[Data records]
-- Opening Marker --
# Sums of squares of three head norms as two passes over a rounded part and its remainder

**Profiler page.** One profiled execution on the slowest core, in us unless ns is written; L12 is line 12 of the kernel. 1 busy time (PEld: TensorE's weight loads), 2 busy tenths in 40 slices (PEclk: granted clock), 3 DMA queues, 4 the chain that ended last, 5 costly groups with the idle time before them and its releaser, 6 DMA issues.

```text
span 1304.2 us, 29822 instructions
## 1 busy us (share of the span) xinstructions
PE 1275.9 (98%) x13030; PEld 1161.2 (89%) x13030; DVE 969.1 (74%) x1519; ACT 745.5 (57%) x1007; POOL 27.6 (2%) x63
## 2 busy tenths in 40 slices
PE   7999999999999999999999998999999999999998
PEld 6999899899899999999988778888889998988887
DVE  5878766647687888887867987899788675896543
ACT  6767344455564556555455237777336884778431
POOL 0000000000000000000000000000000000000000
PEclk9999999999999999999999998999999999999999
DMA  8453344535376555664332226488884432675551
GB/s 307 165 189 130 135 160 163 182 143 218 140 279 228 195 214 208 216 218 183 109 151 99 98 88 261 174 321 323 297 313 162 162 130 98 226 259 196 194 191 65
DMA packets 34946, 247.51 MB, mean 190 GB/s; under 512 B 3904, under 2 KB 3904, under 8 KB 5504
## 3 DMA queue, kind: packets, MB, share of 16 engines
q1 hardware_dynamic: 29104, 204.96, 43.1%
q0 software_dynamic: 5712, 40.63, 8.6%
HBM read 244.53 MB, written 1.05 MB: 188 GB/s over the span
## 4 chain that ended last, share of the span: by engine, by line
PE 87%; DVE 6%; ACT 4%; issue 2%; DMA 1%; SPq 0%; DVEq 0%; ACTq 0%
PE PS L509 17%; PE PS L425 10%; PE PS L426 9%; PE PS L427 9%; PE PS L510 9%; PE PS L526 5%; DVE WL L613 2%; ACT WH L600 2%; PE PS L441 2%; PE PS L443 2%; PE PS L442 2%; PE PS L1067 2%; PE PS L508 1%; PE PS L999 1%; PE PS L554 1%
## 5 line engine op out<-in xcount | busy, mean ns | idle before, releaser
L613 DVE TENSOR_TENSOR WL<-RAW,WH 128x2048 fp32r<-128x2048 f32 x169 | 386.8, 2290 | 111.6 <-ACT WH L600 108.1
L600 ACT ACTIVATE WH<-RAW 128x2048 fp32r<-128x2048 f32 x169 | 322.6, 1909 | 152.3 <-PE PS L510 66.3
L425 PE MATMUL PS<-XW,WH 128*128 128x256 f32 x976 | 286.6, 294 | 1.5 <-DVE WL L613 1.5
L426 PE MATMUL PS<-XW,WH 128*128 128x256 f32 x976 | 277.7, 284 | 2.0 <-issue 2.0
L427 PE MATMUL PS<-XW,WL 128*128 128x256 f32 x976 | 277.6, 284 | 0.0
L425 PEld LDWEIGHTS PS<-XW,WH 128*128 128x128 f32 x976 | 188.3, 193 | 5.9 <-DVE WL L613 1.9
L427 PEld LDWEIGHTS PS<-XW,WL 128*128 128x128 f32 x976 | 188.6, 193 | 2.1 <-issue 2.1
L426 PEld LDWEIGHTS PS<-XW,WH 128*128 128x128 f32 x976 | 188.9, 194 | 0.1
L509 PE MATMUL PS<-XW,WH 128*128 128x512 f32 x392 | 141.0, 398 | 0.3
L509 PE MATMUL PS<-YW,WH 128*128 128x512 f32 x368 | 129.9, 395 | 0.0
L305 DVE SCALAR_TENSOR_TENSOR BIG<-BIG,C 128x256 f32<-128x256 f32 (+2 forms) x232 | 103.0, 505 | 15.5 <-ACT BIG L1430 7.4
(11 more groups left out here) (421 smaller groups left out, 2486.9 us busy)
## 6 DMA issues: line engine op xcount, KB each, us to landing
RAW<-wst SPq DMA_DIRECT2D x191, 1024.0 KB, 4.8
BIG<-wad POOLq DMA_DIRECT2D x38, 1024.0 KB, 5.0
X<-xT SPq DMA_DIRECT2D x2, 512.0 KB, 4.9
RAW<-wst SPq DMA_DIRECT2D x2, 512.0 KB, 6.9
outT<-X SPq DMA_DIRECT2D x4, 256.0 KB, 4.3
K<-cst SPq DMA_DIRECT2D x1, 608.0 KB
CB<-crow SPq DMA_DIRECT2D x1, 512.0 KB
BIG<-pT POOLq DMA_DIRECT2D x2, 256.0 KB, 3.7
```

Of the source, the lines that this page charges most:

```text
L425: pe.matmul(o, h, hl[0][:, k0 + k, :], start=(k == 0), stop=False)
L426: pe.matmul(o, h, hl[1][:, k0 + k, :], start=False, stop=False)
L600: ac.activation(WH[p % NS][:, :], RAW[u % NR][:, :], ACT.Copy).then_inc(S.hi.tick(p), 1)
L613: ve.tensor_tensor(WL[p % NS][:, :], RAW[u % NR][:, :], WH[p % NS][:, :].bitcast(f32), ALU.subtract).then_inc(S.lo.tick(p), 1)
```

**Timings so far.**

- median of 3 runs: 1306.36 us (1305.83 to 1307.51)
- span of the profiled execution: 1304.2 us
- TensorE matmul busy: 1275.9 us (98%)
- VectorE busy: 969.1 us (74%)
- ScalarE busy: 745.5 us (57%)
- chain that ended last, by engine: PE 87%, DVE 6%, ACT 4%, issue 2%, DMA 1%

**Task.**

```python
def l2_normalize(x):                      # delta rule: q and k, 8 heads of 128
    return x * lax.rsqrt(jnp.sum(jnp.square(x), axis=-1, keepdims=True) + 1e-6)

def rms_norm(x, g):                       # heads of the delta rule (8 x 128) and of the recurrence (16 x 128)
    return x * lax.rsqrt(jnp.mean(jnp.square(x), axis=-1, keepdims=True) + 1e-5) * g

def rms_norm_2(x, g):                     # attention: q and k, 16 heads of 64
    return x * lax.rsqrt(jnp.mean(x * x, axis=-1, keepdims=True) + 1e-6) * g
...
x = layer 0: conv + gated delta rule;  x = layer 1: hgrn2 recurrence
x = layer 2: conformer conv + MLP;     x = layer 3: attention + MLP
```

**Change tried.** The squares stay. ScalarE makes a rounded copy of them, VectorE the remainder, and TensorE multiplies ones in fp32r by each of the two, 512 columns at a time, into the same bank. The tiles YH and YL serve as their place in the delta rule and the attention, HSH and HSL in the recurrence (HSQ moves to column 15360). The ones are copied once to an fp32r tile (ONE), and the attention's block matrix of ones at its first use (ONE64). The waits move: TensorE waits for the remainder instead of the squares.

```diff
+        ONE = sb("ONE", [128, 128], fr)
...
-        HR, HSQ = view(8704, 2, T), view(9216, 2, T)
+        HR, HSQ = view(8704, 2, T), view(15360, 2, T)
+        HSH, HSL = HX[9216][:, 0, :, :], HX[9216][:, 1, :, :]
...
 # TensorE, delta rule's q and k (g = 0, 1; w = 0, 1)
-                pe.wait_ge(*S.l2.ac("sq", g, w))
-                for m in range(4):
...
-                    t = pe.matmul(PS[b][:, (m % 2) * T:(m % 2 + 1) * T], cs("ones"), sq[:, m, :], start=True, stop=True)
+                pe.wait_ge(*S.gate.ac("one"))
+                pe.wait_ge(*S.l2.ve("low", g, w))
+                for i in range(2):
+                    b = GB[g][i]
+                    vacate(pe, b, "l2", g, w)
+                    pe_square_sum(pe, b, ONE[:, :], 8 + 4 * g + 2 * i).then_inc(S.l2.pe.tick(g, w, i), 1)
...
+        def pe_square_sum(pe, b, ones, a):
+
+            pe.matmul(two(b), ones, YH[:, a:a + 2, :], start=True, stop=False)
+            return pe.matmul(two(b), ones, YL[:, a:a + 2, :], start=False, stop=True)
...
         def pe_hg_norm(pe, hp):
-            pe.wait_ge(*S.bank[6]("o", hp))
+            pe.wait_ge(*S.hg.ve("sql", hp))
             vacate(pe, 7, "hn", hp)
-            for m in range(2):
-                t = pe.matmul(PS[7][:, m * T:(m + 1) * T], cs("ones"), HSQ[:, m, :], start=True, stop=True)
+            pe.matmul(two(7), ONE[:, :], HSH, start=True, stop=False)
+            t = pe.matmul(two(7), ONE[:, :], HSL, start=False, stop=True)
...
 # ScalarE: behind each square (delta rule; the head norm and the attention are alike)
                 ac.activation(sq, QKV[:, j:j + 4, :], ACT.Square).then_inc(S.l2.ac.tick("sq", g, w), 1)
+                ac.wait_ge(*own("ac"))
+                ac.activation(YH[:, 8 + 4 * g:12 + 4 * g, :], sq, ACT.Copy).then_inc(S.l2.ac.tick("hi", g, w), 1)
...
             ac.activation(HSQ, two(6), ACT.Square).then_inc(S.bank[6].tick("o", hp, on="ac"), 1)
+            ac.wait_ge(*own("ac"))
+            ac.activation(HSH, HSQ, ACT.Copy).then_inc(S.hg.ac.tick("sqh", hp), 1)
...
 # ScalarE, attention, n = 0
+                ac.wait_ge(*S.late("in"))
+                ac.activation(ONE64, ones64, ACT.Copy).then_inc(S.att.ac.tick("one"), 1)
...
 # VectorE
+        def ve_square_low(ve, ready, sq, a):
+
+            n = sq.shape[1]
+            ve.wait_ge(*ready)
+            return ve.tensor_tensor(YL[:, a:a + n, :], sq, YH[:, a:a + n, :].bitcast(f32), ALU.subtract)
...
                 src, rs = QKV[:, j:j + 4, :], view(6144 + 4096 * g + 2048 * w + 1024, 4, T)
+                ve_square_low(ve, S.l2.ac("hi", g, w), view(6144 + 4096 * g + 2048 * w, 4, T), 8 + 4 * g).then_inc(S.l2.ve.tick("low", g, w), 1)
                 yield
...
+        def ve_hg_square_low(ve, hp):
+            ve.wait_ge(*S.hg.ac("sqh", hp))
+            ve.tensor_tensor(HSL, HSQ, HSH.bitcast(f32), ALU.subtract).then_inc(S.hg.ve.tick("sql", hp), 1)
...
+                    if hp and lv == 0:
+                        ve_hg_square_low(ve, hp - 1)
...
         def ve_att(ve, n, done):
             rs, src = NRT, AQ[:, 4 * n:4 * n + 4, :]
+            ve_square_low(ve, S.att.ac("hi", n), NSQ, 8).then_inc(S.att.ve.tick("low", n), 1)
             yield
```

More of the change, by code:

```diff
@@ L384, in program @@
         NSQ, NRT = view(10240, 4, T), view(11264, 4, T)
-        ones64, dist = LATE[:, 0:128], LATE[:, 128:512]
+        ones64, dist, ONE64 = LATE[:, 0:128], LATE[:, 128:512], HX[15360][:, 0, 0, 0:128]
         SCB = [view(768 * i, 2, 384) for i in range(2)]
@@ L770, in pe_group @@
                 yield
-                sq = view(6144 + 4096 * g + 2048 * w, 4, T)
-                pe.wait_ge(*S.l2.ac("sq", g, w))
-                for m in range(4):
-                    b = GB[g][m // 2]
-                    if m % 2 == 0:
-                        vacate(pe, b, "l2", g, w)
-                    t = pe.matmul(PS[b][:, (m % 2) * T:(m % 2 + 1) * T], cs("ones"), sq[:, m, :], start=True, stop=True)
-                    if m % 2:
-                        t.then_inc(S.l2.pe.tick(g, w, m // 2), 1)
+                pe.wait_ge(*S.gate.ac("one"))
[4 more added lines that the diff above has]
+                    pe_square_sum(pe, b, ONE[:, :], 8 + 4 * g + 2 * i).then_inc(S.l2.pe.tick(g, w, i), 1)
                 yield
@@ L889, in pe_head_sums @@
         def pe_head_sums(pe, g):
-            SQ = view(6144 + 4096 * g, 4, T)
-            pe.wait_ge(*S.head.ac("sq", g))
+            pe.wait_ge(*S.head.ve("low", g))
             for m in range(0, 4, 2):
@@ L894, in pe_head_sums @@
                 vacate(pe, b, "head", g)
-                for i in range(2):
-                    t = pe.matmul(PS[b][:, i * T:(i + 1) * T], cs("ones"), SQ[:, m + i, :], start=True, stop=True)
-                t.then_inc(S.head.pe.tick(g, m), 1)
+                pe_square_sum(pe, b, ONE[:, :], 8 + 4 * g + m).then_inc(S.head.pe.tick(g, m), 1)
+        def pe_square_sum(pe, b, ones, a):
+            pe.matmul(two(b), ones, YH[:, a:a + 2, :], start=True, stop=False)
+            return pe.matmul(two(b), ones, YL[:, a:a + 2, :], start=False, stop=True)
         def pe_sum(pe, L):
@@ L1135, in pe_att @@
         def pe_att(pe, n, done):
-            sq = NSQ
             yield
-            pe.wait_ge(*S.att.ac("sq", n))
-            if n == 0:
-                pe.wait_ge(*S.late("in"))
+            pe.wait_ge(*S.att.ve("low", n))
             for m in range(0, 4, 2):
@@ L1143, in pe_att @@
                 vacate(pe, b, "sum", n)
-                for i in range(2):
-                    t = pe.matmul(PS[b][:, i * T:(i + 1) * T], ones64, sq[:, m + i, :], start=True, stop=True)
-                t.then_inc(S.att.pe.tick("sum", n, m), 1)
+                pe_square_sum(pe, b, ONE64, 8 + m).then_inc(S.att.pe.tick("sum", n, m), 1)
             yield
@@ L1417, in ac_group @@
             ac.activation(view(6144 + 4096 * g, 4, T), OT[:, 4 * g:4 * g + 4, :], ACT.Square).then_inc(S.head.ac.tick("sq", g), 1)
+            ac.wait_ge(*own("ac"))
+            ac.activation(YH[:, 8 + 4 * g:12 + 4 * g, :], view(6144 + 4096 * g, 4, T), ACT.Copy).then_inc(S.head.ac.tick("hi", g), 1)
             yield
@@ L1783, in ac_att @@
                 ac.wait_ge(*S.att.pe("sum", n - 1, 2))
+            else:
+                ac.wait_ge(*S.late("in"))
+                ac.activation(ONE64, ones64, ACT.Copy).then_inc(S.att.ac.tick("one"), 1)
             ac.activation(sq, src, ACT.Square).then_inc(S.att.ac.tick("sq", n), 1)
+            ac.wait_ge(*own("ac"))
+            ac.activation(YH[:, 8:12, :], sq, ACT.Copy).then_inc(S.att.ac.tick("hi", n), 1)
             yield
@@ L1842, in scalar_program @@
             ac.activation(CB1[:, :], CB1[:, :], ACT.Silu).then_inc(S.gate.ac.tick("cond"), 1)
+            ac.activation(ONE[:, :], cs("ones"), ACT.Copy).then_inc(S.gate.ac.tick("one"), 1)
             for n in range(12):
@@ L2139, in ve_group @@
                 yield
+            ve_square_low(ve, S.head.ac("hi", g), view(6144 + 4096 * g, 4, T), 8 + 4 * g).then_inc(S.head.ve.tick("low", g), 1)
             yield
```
-- Closing Marker --
Exercise objective: Supply the count of lines in the entries that include "conv", and no other text.

Response to the exercise: 2